What is expected →
Examine the entries and show every line in which the word "bias" is found.

Stored data →
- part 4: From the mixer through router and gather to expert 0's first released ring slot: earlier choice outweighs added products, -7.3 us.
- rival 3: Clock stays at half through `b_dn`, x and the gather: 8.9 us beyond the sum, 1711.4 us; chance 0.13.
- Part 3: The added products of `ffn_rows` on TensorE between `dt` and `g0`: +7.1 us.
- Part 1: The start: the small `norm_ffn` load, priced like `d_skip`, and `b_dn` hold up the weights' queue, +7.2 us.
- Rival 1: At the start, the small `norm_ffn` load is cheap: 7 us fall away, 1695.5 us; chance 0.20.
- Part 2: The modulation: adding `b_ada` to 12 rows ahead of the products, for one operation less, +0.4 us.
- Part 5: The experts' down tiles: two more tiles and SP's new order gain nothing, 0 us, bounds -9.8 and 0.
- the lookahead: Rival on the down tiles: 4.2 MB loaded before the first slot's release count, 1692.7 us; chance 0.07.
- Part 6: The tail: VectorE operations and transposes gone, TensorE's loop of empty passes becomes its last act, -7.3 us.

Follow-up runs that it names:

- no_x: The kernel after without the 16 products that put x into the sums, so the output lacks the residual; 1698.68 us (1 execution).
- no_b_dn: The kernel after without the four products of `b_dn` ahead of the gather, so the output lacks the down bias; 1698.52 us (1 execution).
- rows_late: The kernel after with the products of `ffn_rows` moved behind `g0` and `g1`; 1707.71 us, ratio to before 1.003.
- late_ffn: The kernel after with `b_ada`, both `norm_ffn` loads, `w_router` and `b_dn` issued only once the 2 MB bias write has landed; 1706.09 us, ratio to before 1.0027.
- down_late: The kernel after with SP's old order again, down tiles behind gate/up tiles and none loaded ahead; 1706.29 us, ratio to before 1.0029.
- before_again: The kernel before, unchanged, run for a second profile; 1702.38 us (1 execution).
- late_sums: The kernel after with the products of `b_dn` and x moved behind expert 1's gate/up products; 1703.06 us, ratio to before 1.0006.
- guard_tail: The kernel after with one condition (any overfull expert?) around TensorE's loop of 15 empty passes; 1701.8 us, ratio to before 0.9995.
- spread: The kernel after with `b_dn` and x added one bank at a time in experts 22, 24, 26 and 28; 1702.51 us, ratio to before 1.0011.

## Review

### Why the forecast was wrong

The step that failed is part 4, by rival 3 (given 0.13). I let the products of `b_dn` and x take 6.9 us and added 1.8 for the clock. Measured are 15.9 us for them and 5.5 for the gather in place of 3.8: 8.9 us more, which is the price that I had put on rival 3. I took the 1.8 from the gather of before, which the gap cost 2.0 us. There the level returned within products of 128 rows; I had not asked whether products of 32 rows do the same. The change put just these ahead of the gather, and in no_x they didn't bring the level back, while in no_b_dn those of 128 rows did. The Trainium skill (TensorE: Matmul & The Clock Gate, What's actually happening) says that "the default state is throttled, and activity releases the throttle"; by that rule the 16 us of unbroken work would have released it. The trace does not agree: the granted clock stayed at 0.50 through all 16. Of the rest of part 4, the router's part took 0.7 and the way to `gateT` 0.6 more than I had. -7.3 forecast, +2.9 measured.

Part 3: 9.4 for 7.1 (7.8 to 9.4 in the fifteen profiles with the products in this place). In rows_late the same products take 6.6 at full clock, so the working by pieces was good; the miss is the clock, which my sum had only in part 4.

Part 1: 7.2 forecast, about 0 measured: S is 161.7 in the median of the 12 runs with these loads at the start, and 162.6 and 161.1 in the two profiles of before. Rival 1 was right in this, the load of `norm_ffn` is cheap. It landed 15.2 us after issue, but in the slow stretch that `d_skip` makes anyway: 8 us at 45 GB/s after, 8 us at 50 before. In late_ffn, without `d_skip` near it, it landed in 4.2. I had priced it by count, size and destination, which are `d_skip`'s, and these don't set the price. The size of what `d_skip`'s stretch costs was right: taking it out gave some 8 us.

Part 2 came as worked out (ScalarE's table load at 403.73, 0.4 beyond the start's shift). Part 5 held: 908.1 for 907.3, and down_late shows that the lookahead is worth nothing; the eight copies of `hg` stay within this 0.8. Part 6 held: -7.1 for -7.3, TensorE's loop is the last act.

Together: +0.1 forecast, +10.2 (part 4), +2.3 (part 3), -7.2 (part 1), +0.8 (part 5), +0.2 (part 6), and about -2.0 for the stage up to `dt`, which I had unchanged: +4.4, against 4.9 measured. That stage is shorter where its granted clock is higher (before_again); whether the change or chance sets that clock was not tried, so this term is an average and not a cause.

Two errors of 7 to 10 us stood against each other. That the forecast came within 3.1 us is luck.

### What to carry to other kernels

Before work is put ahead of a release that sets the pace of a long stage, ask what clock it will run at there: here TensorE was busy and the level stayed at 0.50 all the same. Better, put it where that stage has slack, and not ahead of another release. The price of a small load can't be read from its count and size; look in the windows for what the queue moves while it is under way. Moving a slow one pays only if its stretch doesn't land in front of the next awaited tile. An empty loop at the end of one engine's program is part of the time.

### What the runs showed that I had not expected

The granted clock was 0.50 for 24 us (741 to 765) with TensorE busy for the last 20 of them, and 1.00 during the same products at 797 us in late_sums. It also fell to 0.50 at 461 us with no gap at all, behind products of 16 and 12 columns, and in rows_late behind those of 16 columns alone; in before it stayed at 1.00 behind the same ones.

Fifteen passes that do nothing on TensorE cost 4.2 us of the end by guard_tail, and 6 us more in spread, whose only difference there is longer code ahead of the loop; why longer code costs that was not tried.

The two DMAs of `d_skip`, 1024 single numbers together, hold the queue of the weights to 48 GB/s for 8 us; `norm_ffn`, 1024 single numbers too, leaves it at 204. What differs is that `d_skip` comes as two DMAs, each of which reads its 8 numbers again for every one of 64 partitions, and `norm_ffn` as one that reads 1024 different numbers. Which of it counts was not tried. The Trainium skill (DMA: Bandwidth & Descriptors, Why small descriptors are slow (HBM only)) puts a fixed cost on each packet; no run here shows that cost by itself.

* * *

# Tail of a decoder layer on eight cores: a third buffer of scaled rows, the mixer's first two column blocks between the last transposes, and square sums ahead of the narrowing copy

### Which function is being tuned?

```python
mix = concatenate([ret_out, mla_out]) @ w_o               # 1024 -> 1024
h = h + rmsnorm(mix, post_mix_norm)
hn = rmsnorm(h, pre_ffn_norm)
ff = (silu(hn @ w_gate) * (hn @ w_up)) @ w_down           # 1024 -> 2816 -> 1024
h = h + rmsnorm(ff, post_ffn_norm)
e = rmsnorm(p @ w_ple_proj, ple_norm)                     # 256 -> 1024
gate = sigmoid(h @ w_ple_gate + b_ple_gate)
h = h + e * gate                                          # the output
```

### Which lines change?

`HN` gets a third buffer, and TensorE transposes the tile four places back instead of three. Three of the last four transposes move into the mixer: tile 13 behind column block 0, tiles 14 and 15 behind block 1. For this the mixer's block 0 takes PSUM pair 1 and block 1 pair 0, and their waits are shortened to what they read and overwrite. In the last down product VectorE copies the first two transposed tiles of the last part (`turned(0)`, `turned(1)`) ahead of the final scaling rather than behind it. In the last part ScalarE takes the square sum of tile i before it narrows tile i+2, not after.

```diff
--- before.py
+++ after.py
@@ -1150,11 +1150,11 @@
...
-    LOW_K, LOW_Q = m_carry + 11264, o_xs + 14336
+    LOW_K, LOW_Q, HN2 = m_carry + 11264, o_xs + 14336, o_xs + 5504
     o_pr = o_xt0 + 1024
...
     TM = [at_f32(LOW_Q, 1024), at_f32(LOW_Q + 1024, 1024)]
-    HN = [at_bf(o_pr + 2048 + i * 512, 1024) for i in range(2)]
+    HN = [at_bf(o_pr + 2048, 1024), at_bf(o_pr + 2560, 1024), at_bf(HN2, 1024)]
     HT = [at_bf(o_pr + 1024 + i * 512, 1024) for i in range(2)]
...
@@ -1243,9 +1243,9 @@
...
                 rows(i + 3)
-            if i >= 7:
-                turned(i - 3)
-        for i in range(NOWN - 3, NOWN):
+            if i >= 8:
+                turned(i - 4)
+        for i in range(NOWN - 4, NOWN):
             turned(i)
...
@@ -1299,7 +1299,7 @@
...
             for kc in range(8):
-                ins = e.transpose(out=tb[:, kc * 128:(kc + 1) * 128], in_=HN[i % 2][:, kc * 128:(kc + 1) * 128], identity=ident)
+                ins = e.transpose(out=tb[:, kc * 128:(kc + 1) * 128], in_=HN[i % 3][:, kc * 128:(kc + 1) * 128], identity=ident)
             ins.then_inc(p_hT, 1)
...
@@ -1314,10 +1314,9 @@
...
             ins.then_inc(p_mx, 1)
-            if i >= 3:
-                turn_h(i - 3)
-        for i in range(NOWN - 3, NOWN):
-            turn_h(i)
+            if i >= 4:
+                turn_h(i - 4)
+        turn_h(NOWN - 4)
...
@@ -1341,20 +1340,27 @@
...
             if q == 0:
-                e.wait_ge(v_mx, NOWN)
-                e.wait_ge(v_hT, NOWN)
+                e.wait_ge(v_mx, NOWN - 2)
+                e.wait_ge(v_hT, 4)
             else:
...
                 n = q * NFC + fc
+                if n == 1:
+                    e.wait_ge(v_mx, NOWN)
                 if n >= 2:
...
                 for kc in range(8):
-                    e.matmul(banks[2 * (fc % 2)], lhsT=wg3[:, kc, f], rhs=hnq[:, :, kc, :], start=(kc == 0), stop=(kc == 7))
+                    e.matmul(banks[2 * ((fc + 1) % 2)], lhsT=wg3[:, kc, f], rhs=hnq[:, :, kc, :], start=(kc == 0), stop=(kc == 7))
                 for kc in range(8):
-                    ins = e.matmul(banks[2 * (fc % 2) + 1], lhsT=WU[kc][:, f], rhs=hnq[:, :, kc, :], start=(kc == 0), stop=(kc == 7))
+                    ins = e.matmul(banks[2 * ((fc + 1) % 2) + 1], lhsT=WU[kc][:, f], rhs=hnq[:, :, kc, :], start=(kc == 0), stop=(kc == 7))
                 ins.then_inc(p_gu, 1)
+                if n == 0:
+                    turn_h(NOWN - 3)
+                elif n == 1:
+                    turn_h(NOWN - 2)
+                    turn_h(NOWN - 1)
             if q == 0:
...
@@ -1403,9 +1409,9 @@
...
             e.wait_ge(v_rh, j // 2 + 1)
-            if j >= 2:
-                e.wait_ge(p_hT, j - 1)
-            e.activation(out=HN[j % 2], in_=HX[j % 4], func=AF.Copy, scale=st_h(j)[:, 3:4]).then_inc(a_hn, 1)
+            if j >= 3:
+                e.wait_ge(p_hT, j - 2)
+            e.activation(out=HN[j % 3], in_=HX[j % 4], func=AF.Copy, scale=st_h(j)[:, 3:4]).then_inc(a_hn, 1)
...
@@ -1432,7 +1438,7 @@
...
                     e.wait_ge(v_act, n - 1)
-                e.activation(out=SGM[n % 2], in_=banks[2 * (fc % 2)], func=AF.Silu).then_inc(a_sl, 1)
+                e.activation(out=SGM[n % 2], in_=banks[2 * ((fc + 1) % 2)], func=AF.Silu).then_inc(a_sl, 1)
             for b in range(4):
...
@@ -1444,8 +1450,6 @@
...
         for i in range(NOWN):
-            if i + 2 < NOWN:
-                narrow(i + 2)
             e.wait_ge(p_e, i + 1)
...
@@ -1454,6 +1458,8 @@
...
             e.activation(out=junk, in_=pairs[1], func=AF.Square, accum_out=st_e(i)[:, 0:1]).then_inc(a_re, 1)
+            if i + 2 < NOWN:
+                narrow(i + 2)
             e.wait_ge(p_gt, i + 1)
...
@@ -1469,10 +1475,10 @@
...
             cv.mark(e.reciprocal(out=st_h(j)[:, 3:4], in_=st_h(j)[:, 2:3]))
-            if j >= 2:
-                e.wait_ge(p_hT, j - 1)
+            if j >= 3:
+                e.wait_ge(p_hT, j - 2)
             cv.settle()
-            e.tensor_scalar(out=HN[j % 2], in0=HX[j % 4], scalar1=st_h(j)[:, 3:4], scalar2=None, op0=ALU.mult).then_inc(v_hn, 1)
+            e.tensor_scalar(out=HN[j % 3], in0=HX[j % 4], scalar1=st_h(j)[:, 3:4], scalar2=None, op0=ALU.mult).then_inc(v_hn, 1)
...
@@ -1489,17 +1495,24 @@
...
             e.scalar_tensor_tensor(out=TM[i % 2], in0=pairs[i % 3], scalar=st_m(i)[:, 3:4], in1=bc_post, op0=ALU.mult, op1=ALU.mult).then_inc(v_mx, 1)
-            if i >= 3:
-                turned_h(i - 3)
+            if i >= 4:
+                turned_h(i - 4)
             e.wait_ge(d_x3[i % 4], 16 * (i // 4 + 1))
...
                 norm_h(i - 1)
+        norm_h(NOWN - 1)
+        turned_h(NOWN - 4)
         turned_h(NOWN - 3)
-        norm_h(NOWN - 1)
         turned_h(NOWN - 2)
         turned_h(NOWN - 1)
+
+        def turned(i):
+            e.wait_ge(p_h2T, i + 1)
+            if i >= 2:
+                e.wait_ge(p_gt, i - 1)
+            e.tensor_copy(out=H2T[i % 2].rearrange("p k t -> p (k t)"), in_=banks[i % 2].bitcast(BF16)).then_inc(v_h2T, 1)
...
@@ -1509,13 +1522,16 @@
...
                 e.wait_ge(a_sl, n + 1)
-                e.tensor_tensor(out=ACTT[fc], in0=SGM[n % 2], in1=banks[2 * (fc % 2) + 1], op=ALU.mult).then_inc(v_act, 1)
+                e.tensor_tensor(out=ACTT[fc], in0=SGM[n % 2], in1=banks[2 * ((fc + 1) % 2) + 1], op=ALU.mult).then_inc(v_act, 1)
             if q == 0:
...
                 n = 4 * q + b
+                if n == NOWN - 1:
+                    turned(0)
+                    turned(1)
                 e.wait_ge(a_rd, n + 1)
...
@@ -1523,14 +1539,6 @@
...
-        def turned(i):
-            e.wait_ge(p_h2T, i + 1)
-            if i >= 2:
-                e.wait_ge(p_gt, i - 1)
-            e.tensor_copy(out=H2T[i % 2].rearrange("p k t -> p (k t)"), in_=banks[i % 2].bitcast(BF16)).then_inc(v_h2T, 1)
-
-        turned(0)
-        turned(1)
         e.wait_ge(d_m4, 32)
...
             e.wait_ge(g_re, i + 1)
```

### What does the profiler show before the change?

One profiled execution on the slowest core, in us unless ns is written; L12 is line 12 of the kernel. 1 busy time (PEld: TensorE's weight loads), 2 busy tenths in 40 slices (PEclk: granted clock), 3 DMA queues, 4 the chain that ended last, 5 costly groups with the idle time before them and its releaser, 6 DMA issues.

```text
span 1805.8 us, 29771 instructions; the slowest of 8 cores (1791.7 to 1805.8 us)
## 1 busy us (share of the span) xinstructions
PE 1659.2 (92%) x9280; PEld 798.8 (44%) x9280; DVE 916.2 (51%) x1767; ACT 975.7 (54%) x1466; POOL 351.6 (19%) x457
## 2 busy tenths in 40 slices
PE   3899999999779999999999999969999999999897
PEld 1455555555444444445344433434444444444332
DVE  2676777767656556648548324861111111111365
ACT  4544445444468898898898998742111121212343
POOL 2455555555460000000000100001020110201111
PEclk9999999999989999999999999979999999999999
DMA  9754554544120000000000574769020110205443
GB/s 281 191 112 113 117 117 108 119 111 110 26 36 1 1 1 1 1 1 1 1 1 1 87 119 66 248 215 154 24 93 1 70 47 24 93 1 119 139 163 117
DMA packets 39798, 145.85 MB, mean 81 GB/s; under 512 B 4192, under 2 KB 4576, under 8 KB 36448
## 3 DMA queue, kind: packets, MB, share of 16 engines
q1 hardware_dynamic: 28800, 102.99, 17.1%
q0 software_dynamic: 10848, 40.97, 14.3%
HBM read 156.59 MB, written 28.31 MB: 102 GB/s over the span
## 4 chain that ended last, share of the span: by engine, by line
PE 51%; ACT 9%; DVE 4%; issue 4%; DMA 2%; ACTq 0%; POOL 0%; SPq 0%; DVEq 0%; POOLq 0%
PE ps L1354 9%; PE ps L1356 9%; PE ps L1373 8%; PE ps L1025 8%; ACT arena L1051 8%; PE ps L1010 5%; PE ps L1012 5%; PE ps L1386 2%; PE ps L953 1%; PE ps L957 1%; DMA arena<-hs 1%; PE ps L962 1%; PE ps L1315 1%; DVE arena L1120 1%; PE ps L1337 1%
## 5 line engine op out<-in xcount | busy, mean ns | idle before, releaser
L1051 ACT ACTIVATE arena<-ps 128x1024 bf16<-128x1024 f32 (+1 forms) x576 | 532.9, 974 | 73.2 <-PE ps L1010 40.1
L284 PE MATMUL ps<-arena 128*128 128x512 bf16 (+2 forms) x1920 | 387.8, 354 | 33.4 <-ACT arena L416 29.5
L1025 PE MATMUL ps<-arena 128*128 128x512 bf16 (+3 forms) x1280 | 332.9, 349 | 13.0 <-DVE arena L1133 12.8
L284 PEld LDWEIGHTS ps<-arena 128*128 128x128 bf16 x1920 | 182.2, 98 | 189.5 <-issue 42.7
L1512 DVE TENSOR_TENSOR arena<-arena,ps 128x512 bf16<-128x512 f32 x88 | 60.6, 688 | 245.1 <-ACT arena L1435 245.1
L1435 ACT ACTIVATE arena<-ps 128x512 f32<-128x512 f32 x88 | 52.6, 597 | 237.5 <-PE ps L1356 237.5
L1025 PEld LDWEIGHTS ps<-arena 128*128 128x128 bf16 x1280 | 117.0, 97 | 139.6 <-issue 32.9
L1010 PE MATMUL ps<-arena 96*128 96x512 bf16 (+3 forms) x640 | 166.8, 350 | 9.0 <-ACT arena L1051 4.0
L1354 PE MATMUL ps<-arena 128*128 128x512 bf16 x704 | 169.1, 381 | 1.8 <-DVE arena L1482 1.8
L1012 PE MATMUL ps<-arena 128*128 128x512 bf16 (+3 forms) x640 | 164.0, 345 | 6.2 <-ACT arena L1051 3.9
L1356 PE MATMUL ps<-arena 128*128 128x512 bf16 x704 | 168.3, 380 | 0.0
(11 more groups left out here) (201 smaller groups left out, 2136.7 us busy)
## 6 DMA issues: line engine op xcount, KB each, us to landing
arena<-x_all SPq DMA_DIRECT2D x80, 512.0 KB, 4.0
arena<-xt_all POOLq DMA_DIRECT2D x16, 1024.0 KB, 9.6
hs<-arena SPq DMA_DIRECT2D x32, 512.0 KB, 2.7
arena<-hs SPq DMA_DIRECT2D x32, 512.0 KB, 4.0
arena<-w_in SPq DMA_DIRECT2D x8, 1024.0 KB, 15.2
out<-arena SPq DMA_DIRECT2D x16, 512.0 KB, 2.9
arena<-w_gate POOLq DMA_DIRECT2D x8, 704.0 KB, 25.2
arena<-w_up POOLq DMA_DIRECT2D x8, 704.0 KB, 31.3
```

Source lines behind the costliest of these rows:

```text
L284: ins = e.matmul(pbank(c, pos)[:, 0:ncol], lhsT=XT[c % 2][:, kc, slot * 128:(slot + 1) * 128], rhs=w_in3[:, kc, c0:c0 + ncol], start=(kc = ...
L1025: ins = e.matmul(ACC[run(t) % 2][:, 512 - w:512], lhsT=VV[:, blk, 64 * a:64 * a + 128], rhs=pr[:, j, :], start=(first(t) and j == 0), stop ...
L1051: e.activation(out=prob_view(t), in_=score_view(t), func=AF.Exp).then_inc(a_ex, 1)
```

Task answer →
- no_b_dn: The kernel after without the four products of `b_dn` ahead of the gather, so the output lacks the down bias; 1698.52 us (1 execution).
- late_ffn: The kernel after with `b_ada`, both `norm_ffn` loads, `w_router` and `b_dn` issued only once the 2 MB bias write has landed; 1706.09 us, ratio to before 1.0027.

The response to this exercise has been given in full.